Saved entries
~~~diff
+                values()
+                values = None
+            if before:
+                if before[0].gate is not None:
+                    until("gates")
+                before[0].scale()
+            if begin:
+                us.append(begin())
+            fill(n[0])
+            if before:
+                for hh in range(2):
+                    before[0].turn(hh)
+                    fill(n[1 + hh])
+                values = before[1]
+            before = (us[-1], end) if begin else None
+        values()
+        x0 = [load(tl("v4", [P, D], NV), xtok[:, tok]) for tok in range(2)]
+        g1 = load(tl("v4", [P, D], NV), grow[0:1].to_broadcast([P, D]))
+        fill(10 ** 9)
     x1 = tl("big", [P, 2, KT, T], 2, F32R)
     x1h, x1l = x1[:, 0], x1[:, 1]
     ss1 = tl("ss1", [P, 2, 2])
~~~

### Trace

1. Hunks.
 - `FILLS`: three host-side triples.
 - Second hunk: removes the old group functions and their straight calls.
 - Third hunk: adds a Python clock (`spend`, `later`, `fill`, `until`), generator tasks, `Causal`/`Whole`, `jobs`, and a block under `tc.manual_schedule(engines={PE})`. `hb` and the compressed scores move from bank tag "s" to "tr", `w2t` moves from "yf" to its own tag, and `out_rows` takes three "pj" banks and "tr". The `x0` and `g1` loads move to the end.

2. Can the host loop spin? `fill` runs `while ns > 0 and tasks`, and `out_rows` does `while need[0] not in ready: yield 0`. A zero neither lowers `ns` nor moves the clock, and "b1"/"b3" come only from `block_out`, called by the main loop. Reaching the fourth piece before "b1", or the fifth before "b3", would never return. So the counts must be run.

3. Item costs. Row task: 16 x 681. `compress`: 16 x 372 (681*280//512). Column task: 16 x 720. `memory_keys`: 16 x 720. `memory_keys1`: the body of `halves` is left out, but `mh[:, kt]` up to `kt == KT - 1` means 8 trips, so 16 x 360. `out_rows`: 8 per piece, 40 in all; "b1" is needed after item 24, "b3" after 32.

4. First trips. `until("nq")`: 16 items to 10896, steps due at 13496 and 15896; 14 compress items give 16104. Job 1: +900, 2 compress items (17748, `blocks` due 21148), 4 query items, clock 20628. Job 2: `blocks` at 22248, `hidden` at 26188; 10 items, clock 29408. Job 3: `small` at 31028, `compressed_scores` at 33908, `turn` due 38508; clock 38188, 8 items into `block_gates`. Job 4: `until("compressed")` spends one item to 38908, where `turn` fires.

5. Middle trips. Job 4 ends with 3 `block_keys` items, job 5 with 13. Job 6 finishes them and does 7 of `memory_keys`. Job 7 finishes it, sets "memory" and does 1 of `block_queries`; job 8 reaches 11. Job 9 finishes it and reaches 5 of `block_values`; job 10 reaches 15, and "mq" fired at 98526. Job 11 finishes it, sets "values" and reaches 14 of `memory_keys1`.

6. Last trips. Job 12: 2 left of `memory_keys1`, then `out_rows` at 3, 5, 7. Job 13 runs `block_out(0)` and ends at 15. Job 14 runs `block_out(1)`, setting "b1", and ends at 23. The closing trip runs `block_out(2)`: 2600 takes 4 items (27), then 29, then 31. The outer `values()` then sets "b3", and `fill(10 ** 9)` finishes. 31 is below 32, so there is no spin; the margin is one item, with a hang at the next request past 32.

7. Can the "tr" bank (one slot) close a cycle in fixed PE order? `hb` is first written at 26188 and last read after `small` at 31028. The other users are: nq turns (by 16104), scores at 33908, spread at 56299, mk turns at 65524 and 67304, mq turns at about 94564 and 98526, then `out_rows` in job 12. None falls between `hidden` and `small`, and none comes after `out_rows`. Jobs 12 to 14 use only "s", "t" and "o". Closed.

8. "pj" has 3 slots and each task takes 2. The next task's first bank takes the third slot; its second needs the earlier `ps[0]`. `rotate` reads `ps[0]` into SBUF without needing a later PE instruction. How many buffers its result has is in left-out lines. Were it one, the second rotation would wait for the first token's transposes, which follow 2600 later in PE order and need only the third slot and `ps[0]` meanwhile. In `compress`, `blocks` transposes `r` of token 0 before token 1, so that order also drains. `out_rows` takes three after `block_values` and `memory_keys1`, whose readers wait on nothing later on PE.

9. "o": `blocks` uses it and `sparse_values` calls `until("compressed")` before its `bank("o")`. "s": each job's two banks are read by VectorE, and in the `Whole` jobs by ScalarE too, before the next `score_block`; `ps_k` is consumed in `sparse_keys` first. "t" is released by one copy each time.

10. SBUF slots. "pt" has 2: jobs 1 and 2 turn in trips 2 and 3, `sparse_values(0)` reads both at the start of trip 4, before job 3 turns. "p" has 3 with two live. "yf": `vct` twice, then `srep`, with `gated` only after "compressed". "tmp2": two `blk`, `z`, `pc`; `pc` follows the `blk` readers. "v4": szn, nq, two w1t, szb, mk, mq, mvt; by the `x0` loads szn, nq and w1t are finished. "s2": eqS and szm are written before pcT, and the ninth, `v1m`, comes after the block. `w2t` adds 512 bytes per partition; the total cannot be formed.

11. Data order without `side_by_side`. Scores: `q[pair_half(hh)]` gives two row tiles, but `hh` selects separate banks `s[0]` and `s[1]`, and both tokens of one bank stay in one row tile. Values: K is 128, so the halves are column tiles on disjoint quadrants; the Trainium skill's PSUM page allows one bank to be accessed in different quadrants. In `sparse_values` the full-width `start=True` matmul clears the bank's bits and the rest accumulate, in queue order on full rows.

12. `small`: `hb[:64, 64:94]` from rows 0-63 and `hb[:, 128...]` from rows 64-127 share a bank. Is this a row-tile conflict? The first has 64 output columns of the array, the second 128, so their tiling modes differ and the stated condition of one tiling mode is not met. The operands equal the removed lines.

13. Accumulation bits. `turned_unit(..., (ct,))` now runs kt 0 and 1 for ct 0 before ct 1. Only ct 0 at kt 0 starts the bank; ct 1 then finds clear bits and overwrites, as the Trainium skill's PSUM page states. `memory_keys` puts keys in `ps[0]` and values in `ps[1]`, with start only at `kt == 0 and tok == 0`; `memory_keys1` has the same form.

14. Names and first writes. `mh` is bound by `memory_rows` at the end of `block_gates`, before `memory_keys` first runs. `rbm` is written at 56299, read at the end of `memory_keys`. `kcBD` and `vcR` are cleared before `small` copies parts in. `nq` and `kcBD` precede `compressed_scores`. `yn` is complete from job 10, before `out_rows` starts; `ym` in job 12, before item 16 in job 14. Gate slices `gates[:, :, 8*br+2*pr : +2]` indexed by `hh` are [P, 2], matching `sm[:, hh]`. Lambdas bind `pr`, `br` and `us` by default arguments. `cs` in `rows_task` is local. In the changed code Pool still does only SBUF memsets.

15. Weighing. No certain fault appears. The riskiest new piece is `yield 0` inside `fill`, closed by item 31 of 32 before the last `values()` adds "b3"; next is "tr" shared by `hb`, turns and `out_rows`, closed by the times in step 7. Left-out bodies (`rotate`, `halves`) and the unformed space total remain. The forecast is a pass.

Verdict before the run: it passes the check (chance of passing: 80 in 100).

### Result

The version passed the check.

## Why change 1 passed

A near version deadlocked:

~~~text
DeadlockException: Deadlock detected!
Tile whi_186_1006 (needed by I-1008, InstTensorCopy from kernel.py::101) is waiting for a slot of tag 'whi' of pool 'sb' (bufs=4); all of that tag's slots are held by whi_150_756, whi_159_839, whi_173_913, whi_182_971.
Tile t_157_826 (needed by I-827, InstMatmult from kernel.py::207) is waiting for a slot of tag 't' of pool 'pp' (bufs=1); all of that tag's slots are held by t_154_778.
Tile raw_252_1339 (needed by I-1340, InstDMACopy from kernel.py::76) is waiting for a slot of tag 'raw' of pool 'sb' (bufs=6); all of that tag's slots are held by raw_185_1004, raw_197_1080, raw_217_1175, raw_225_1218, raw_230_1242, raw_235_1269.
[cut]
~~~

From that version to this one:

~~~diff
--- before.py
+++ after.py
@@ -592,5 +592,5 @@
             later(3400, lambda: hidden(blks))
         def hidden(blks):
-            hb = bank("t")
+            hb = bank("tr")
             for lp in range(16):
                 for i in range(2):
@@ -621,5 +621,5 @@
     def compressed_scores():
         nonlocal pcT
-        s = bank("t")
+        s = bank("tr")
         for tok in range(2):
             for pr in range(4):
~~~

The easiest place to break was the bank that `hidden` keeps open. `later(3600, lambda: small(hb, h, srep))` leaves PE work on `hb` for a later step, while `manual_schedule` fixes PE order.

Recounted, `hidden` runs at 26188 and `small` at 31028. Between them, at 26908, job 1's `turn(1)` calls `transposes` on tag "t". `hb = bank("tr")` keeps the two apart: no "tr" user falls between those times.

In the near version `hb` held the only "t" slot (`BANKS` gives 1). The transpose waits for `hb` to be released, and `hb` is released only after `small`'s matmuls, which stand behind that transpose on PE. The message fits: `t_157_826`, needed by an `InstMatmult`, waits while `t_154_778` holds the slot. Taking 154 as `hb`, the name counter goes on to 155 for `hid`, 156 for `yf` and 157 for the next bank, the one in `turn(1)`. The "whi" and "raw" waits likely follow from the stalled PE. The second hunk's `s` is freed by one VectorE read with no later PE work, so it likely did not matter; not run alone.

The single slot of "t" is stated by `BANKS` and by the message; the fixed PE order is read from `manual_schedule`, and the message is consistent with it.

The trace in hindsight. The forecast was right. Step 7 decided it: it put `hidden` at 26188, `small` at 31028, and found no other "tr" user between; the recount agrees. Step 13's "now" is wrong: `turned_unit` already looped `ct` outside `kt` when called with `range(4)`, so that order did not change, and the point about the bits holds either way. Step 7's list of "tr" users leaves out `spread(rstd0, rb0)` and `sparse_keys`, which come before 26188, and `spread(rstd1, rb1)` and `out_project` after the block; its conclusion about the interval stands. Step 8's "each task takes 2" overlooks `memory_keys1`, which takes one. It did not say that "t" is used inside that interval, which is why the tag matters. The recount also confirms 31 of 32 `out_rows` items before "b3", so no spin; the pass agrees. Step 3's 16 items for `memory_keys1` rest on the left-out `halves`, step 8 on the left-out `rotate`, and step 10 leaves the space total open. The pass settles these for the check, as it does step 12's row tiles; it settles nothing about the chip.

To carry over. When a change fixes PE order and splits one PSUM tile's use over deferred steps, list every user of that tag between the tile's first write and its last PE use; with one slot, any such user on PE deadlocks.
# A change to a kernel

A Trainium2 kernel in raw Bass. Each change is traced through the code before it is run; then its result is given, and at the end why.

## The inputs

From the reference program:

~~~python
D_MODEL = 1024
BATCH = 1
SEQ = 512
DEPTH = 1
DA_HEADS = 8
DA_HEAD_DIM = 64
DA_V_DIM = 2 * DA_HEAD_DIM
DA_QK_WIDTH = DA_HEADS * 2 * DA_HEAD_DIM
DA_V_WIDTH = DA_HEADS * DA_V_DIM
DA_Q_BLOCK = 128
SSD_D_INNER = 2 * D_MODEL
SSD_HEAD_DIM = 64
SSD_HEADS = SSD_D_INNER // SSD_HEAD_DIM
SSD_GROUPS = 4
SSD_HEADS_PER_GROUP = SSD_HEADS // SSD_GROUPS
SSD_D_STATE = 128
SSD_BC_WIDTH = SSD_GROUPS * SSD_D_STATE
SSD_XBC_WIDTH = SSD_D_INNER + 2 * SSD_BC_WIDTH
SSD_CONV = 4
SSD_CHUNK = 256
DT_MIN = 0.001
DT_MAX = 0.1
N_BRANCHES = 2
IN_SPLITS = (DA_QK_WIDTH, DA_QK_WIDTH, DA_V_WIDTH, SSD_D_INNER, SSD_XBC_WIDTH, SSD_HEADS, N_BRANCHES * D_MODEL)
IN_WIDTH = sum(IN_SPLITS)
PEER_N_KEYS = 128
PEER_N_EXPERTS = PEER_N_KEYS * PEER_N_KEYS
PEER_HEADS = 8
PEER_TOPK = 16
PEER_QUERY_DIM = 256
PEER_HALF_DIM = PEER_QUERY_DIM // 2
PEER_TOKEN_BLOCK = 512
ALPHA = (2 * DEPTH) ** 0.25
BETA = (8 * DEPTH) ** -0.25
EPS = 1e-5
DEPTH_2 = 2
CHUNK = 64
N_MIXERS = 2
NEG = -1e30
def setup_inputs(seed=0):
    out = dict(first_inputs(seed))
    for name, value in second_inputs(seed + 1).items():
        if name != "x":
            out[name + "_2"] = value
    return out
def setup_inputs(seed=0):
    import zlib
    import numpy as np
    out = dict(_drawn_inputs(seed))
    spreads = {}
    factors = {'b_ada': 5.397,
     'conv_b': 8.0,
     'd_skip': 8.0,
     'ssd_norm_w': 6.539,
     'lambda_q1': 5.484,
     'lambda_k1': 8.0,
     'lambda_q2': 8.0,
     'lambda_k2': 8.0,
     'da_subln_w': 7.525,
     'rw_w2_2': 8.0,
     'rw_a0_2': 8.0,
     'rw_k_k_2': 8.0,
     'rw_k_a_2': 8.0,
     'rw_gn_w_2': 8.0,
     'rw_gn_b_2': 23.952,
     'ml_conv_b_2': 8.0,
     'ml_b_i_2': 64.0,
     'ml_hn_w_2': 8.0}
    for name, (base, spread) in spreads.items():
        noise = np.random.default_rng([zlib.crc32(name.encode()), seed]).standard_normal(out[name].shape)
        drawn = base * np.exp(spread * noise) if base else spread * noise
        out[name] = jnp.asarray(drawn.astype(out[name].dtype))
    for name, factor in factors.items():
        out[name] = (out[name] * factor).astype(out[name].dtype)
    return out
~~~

[EXERCISE OBJECTIVE] Across all the records, find the lines containing the word "without" and reproduce each one.

[THE ANSWER]
8. "pj" has 3 slots and each task takes 2. The next task's first bank takes the third slot; its second needs the earlier `ps[0]`. `rotate` reads `ps[0]` into SBUF without needing a later PE instruction. How many buffers its result has is in left-out lines. Were it one, the second rotation would wait for the first token's transposes, which follow 2600 later in PE order and need only the third slot and `ps[0]` meanwhile. In `compress`, `blocks` transposes `r` of token 0 before token 1, so that order also drains. `out_rows` takes three after `block_values` and `memory_keys1`, whose readers wait on nothing later on PE.
11. Data order without `side_by_side`. Scores: `q[pair_half(hh)]` gives two row tiles, but `hh` selects separate banks `s[0]` and `s[1]`, and both tokens of one bank stay in one row tile. Values: K is 128, so the halves are column tiles on disjoint quadrants; the Trainium skill's PSUM page allows one bank to be accessed in different quadrants. In `sparse_values` the full-width `start=True` matmul clears the bank's bits and the rest accumulate, in queue order on full rows.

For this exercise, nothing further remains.